Saved data entries
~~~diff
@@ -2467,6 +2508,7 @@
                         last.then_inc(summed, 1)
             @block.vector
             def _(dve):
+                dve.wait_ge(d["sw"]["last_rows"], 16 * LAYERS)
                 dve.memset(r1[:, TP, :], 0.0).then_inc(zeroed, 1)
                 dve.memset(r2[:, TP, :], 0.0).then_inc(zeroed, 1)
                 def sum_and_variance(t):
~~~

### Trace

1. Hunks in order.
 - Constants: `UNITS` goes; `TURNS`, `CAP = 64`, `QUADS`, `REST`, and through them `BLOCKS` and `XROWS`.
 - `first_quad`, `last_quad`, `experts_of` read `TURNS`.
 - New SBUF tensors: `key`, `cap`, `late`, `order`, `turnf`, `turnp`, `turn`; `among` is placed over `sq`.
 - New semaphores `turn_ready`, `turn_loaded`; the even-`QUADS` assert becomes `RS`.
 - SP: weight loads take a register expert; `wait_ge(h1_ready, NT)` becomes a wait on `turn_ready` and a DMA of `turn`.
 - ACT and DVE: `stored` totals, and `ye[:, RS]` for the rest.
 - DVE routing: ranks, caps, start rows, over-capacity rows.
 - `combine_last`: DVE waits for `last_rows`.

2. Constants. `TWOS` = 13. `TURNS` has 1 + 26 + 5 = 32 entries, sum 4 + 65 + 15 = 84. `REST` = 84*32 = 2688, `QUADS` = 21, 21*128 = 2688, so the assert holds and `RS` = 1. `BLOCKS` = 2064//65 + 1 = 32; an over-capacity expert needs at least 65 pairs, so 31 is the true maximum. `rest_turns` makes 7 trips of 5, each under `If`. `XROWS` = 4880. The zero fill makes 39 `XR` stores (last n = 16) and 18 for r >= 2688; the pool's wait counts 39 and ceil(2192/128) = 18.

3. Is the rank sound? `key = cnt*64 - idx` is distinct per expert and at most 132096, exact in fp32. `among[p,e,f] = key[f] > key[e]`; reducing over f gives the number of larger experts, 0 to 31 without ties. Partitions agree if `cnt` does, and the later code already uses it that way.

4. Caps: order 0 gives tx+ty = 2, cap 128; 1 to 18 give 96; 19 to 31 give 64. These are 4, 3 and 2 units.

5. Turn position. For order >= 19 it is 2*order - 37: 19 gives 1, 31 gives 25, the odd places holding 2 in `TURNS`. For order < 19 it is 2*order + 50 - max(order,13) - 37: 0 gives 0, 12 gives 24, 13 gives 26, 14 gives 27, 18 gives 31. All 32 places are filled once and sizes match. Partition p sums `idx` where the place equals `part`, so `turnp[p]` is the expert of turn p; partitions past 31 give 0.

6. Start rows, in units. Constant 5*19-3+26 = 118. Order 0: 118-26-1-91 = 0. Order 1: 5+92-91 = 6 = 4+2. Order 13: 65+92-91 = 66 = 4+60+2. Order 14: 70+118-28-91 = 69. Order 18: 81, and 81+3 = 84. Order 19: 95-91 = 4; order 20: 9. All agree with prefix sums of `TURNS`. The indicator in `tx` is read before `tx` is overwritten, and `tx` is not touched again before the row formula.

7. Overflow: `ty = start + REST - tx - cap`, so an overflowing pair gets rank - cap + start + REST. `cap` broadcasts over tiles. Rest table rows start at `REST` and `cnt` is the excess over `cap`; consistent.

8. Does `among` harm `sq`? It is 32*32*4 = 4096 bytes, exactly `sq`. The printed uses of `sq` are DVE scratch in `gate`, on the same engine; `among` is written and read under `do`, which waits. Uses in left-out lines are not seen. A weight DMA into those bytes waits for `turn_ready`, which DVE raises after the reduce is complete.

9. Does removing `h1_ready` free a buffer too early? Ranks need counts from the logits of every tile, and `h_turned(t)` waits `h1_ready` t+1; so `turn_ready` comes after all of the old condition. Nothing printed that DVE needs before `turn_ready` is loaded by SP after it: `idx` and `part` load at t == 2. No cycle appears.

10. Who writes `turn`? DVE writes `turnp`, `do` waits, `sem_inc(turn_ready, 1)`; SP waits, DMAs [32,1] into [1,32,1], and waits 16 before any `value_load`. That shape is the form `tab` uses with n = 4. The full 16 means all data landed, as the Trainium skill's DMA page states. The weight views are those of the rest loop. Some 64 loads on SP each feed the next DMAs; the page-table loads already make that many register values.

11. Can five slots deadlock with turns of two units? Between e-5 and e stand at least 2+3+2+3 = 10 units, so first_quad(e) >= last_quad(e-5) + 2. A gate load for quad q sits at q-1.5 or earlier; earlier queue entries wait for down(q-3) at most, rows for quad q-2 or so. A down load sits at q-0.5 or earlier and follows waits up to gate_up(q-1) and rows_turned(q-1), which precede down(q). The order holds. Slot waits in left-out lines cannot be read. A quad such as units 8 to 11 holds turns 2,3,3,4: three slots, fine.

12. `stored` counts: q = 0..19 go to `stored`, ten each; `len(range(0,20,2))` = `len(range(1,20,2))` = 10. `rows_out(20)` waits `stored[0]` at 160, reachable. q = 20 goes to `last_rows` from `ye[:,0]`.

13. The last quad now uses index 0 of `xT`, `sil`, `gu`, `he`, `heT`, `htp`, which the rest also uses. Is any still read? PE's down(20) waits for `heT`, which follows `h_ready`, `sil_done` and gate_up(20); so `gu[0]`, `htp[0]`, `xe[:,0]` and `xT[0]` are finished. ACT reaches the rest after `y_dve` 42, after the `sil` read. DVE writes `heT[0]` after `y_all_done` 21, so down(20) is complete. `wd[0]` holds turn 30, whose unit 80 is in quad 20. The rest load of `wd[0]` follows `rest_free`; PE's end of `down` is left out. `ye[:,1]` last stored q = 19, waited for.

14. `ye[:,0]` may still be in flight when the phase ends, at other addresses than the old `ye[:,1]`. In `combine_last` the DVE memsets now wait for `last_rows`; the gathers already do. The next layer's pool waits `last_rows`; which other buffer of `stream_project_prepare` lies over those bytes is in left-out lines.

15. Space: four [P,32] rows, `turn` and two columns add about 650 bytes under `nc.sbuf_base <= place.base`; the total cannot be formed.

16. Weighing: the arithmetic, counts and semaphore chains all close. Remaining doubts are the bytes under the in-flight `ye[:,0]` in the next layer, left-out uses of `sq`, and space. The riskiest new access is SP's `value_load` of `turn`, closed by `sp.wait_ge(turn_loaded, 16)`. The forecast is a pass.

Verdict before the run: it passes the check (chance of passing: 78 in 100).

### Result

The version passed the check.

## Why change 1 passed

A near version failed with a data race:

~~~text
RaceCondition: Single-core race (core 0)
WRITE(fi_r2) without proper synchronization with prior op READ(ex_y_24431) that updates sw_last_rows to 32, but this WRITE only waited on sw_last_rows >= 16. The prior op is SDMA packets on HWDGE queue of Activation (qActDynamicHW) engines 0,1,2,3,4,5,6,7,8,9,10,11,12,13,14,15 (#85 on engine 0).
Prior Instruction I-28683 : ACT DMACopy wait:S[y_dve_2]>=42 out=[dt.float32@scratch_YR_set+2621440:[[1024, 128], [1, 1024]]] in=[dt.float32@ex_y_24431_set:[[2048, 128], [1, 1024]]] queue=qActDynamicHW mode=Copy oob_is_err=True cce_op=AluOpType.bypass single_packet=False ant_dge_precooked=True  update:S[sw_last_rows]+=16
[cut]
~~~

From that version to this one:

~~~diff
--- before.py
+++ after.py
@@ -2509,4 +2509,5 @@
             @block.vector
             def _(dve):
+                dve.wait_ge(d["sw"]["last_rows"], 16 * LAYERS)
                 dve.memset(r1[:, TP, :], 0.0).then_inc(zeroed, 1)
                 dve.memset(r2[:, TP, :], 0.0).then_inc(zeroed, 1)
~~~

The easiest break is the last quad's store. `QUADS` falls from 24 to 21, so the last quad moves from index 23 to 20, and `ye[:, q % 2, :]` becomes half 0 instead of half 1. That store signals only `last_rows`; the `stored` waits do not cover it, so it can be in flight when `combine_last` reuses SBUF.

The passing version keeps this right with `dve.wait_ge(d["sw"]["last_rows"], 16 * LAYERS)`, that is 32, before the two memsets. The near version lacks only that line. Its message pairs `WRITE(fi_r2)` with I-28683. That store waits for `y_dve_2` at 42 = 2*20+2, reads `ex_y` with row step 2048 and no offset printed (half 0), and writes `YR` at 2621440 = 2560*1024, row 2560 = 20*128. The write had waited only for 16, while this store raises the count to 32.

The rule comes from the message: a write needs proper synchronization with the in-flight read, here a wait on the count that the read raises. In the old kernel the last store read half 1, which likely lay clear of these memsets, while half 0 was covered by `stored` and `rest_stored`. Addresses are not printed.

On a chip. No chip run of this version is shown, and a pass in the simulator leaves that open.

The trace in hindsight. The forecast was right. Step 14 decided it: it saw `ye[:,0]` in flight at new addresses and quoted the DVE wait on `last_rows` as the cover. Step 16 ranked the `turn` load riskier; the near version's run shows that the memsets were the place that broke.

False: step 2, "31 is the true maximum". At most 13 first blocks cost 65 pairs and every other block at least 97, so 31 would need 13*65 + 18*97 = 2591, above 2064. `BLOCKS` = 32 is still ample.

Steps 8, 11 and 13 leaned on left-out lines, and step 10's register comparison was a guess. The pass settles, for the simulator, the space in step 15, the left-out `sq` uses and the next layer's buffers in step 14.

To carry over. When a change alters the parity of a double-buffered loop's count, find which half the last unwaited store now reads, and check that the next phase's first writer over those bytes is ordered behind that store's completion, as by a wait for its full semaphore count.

> **Assigned task**: Check each line of the records above for the string "pool", and report every line that has it.

> **Reply to the exercise**:
2. Constants. `TWOS` = 13. `TURNS` has 1 + 26 + 5 = 32 entries, sum 4 + 65 + 15 = 84. `REST` = 84*32 = 2688, `QUADS` = 21, 21*128 = 2688, so the assert holds and `RS` = 1. `BLOCKS` = 2064//65 + 1 = 32; an over-capacity expert needs at least 65 pairs, so 31 is the true maximum. `rest_turns` makes 7 trips of 5, each under `If`. `XROWS` = 4880. The zero fill makes 39 `XR` stores (last n = 16) and 18 for r >= 2688; the pool's wait counts 39 and ceil(2192/128) = 18.
14. `ye[:,0]` may still be in flight when the phase ends, at other addresses than the old `ye[:,1]`. In `combine_last` the DVE memsets now wait for `last_rows`; the gathers already do. The next layer's pool waits `last_rows`; which other buffer of `stream_project_prepare` lies over those bytes is in left-out lines.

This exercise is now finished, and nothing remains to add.